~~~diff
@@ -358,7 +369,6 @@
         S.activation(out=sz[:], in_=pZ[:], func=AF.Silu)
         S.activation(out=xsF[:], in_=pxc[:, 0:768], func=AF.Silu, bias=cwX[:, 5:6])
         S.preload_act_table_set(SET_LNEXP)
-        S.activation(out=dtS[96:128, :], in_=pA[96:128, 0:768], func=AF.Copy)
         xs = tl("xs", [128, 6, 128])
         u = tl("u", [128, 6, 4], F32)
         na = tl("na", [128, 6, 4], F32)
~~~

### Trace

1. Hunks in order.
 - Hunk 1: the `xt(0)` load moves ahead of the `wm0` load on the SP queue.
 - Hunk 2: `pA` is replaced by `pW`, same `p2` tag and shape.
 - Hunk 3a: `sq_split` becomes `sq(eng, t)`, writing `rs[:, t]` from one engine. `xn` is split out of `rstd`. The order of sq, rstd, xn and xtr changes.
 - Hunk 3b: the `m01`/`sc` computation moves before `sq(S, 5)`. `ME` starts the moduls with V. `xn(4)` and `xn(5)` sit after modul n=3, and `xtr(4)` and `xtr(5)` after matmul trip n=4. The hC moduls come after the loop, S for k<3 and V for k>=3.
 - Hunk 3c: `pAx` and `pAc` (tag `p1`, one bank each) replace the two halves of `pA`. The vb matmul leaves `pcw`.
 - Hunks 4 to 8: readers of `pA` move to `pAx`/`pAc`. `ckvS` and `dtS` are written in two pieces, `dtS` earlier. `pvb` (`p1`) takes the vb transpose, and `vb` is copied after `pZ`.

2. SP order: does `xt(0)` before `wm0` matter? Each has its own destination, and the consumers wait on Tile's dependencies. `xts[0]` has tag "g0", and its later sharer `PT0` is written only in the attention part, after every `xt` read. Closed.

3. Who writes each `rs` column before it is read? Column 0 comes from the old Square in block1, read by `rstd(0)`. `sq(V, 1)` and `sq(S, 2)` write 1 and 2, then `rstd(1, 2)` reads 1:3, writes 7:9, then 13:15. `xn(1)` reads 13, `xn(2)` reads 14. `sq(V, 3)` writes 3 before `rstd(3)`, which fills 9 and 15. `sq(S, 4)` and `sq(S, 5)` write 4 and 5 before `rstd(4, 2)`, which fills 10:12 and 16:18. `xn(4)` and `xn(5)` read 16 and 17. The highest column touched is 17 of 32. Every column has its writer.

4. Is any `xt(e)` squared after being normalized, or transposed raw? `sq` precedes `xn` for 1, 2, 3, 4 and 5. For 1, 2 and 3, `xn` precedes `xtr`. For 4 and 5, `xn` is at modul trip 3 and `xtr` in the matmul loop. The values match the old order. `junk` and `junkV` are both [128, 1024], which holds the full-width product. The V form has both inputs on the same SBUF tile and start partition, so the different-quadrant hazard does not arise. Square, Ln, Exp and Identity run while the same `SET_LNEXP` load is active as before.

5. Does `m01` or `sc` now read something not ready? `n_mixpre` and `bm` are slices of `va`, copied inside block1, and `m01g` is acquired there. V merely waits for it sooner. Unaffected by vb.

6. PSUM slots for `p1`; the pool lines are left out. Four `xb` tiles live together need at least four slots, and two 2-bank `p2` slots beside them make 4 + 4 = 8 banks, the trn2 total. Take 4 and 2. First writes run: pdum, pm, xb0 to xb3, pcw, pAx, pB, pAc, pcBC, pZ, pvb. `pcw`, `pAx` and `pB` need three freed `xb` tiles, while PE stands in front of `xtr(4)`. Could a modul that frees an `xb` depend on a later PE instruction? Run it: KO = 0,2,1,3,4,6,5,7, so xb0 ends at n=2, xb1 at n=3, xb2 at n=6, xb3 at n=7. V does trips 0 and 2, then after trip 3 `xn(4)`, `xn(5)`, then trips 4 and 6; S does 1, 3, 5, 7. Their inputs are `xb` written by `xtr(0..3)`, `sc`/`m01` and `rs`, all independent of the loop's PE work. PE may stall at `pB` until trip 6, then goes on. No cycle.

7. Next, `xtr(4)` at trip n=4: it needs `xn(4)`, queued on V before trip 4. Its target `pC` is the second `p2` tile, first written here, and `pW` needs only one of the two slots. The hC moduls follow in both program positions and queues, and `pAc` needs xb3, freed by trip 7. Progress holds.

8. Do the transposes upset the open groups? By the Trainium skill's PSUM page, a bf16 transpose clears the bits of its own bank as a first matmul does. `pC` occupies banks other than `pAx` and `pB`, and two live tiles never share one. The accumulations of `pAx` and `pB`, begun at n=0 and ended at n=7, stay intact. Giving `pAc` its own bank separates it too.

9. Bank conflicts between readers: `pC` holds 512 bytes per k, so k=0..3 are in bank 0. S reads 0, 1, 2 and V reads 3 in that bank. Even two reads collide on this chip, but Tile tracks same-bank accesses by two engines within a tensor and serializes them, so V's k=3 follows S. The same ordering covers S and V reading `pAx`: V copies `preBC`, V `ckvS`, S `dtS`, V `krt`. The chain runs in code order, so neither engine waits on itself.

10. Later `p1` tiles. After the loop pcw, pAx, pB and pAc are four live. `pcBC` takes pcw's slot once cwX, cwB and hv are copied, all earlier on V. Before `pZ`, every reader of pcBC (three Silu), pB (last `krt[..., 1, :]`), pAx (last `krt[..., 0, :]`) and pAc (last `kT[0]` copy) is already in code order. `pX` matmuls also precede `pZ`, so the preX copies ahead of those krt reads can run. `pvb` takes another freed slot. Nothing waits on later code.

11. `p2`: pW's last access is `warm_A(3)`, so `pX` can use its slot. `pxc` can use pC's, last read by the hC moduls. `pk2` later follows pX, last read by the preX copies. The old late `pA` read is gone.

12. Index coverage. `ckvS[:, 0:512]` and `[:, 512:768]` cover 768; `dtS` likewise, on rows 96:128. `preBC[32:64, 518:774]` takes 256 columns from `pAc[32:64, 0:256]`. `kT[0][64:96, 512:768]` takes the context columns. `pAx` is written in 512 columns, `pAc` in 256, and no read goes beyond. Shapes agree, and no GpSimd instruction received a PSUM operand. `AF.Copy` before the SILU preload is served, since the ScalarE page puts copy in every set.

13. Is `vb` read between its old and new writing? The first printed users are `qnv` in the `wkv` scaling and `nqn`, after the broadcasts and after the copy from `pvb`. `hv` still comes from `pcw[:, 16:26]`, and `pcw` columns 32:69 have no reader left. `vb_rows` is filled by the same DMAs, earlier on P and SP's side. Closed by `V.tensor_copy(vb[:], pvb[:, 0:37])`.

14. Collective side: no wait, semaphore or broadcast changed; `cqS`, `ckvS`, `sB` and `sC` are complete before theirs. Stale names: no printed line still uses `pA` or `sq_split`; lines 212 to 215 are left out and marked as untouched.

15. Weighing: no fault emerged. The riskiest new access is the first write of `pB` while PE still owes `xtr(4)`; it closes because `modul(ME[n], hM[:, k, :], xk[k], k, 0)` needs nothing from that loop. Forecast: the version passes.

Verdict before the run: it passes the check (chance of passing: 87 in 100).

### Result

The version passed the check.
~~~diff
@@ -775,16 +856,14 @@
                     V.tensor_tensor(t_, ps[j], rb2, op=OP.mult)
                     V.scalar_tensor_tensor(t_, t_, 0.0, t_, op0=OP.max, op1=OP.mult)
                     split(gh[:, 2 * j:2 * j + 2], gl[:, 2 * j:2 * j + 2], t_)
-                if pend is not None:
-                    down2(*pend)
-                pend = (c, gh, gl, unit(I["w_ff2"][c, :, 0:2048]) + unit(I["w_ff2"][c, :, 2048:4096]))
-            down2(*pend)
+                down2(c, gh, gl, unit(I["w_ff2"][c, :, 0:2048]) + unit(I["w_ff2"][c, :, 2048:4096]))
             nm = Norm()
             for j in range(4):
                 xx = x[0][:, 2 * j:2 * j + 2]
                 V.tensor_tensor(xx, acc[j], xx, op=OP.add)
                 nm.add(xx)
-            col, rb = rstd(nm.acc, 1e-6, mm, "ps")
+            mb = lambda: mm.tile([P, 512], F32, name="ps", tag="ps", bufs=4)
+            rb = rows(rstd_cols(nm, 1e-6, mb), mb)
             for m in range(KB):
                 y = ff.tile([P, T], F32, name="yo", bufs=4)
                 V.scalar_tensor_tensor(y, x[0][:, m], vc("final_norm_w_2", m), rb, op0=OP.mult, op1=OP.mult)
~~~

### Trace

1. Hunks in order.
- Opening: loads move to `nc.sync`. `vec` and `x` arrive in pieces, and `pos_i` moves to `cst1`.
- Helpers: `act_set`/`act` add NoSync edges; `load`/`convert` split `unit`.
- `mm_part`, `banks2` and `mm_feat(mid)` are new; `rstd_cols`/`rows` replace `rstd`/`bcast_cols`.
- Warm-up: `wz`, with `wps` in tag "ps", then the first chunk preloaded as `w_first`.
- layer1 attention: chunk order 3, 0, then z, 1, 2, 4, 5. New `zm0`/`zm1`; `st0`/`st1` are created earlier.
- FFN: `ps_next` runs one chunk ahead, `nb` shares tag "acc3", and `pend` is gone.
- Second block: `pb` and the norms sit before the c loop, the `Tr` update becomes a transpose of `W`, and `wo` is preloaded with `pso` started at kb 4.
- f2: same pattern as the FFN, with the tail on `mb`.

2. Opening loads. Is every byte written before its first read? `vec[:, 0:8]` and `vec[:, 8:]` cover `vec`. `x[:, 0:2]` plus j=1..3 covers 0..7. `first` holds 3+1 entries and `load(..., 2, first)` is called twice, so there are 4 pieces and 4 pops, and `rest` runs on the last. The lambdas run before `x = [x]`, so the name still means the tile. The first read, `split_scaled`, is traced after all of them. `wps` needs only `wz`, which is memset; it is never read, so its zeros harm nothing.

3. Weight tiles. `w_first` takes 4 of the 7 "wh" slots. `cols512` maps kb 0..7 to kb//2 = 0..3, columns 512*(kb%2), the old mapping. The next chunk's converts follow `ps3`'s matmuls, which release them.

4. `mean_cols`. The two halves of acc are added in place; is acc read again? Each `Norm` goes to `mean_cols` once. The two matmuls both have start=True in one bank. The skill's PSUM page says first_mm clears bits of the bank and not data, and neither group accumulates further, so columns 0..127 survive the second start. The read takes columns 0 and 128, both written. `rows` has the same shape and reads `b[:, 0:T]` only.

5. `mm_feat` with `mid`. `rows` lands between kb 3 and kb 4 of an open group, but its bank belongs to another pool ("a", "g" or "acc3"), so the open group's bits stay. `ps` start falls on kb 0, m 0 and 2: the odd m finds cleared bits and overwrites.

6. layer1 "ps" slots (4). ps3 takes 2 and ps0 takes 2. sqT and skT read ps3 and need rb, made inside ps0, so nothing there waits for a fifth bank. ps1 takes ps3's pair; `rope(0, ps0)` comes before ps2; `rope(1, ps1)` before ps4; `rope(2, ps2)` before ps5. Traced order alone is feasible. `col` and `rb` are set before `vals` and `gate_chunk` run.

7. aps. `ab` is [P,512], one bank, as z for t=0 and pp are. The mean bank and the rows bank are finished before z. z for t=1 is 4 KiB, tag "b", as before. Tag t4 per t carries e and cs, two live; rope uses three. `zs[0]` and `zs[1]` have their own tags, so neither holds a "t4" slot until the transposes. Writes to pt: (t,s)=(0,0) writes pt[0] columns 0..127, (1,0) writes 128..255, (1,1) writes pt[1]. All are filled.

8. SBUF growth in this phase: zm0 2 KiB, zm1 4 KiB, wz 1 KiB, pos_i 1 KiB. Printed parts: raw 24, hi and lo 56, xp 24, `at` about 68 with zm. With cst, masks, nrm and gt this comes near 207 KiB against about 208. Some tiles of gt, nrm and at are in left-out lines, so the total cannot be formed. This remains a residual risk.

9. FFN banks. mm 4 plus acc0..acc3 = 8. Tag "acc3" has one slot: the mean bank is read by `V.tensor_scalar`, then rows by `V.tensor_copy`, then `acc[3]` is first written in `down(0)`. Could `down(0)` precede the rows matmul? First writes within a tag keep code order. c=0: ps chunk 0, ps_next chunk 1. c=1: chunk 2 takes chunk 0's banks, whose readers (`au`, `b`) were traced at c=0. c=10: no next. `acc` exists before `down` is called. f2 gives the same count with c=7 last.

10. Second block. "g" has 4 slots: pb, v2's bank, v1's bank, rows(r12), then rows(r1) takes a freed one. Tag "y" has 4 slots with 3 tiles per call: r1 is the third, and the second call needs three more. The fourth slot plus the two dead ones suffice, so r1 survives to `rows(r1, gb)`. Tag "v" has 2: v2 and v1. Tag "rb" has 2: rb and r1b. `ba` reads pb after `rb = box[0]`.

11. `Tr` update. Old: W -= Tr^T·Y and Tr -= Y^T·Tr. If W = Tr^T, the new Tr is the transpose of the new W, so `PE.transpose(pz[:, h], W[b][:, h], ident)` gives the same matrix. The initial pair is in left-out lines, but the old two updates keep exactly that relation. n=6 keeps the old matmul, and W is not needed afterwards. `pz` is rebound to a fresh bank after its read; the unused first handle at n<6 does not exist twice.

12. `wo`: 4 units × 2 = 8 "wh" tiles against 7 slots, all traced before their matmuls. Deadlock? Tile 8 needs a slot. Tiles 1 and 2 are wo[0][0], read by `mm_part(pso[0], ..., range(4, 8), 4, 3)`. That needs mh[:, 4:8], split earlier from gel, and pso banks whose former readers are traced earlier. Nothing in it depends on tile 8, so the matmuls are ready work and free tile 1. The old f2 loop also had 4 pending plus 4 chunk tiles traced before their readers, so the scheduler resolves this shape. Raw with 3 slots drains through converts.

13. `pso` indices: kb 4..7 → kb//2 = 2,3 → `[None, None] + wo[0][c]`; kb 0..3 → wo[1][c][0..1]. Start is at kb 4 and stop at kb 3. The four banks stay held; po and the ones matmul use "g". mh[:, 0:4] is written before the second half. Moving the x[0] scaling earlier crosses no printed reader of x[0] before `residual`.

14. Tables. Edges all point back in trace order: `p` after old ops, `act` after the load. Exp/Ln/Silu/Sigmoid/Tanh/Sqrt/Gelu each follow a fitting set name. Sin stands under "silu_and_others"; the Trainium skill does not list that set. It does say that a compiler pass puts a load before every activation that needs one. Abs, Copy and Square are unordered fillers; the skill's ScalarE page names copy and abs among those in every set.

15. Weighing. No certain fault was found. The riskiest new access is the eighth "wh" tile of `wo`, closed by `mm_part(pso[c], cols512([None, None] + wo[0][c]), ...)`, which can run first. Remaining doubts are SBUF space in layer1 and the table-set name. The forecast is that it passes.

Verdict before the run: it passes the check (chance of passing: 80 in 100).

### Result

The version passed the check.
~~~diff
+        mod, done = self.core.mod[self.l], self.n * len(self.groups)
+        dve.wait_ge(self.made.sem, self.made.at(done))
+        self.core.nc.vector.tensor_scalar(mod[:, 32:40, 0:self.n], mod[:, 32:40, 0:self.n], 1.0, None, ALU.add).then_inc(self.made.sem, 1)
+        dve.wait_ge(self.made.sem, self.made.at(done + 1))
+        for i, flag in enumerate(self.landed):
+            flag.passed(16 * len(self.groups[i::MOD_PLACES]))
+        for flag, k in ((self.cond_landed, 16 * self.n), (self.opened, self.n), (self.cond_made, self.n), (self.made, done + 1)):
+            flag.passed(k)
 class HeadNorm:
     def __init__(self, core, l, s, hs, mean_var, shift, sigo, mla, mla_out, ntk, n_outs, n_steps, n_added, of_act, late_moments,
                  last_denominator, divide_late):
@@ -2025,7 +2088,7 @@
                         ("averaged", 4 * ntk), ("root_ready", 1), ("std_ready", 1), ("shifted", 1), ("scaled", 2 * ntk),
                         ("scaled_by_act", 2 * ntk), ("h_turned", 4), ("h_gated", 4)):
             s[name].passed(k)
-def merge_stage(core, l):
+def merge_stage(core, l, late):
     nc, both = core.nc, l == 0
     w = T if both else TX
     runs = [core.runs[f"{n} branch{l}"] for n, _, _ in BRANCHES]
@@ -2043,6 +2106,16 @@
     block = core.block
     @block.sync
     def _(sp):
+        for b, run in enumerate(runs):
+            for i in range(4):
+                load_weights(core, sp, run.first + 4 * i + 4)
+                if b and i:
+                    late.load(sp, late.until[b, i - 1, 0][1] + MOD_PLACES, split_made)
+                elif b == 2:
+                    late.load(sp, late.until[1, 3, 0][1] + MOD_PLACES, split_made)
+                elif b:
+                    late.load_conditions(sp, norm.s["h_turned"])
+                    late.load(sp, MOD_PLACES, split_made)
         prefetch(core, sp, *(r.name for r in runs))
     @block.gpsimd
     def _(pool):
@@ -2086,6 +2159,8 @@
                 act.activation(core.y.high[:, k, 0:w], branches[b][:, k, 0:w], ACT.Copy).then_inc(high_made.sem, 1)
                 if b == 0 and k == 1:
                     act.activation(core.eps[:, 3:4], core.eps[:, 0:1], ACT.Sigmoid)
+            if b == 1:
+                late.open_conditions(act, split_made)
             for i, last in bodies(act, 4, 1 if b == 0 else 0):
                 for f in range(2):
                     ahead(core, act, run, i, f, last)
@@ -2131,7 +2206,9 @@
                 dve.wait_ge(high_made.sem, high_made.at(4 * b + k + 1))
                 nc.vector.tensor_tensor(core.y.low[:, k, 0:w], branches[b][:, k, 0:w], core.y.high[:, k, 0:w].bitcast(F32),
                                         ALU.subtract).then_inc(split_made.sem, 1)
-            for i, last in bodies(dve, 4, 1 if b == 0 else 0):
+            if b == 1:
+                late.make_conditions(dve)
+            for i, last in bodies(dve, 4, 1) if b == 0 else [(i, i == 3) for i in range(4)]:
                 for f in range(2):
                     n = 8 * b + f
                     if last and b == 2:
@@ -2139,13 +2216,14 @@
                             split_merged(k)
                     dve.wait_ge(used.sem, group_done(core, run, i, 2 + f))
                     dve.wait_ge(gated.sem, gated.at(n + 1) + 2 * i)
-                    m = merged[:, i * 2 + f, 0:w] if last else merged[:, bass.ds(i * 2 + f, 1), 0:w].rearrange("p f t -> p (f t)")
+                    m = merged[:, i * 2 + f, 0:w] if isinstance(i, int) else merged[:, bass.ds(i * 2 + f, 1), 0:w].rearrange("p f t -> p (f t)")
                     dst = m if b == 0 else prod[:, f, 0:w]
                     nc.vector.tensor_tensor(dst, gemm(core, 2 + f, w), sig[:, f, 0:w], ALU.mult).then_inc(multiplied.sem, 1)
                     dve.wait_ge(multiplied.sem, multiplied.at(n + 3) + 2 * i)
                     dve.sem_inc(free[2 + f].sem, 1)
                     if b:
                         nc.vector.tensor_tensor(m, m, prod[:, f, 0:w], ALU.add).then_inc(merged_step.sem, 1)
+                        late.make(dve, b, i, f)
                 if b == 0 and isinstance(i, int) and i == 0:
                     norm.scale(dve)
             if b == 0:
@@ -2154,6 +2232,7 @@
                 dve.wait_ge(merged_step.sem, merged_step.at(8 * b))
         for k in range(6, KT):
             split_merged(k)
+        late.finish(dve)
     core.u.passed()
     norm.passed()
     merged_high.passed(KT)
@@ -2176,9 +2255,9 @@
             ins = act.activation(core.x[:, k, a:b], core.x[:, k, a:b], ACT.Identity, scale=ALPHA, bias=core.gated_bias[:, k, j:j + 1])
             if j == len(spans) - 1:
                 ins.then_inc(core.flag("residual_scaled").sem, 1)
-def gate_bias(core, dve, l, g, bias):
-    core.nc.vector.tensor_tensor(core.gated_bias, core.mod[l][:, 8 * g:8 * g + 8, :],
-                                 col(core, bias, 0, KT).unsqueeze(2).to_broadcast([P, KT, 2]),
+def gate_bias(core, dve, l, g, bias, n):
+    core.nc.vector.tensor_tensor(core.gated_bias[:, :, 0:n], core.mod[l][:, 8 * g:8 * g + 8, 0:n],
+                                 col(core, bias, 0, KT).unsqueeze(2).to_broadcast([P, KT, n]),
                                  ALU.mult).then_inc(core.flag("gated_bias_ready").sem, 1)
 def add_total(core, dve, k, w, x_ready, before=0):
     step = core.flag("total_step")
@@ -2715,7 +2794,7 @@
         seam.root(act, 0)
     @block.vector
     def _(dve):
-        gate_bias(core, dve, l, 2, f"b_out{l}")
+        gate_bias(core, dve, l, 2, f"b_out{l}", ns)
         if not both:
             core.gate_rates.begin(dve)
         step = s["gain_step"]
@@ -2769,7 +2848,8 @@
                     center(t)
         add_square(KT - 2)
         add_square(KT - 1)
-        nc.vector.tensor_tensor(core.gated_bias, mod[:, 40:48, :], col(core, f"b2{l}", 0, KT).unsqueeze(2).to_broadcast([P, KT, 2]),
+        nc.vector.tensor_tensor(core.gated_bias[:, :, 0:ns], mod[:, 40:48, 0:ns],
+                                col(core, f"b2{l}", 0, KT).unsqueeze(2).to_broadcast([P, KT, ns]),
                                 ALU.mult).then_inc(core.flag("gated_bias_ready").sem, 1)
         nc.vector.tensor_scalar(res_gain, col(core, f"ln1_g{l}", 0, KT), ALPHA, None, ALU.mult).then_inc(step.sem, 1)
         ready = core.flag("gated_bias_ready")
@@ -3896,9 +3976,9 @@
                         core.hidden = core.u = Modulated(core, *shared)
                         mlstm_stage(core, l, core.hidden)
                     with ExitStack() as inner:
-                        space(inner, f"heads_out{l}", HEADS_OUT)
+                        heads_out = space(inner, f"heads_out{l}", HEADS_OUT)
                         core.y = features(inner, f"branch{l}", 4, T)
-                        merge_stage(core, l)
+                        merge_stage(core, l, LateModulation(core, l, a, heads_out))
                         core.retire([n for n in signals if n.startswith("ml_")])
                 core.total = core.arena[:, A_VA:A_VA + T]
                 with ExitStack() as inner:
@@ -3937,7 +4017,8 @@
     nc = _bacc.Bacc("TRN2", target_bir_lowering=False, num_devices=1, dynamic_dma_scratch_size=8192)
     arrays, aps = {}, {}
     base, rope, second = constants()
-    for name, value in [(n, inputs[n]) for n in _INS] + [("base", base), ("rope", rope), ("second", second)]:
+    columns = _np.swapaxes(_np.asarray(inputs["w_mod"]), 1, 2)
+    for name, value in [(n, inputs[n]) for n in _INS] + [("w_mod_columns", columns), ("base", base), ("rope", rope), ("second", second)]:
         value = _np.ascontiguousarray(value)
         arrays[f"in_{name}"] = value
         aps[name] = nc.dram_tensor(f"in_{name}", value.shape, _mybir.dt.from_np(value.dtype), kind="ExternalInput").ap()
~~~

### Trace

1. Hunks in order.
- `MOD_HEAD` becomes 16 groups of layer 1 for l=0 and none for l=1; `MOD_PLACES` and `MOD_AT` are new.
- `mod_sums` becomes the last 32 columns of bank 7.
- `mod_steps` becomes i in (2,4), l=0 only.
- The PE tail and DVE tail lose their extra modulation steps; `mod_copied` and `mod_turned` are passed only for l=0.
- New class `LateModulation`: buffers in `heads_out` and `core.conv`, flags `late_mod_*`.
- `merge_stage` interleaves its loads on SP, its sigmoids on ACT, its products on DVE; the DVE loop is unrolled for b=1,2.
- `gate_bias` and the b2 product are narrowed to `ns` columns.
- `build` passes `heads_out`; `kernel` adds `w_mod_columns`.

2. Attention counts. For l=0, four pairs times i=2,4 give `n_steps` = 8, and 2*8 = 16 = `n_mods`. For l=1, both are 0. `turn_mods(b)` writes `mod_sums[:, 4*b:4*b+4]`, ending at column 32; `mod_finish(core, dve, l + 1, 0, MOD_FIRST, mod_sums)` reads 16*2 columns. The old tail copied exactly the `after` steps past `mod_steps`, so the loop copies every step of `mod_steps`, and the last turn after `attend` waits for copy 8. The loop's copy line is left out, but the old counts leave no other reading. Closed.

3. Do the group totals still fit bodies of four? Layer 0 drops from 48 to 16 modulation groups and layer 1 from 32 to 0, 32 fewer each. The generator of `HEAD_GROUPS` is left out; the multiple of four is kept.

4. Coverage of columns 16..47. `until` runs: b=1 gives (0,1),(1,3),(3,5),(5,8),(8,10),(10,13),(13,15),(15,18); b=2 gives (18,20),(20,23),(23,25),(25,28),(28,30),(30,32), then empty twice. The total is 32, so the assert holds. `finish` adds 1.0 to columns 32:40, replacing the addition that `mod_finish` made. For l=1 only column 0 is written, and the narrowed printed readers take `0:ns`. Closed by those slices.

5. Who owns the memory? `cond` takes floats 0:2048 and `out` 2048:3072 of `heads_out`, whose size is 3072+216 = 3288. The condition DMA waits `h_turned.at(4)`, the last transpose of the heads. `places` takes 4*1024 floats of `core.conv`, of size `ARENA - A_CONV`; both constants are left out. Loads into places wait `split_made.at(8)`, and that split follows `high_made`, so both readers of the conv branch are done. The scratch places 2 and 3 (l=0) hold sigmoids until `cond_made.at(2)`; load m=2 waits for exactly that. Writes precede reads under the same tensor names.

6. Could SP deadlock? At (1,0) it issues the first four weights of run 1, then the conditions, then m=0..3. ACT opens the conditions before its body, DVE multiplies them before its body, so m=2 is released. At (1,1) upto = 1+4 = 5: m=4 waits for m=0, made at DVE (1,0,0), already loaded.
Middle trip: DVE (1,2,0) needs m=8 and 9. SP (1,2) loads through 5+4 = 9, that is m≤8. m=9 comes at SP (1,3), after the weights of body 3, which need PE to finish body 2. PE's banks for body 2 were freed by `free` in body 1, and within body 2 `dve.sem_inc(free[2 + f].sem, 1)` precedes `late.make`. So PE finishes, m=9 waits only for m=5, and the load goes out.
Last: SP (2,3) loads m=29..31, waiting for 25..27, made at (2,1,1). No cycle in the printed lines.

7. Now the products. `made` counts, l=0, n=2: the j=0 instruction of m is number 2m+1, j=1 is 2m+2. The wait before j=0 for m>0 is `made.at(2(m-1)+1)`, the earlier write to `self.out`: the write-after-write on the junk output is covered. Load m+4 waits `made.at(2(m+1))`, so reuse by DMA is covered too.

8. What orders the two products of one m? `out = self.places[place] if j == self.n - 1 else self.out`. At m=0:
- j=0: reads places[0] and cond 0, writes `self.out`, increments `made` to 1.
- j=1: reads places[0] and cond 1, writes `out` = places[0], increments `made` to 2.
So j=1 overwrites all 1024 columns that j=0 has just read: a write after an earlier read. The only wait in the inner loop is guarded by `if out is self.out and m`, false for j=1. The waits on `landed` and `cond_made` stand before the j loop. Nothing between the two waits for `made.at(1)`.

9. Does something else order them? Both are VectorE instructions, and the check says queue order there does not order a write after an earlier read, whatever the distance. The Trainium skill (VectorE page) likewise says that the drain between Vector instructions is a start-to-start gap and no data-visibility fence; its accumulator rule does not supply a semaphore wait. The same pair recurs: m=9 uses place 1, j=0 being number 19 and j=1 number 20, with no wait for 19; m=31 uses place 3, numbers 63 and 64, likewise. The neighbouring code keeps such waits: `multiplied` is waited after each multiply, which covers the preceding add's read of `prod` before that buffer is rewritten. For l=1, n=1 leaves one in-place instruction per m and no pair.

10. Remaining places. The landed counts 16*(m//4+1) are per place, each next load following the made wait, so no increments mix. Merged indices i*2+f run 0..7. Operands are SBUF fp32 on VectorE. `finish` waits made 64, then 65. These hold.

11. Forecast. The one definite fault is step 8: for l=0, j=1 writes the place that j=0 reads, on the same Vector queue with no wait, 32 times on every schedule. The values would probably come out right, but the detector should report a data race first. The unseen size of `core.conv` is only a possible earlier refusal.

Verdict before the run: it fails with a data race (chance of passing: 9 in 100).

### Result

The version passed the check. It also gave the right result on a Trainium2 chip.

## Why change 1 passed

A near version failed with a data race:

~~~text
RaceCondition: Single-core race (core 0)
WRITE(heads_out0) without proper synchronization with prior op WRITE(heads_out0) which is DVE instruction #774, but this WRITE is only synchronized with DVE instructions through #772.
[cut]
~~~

========

= Your assignment =
How many lines of the entries include the string "writing"? Answer with a number and no other words.

= Written solution =
2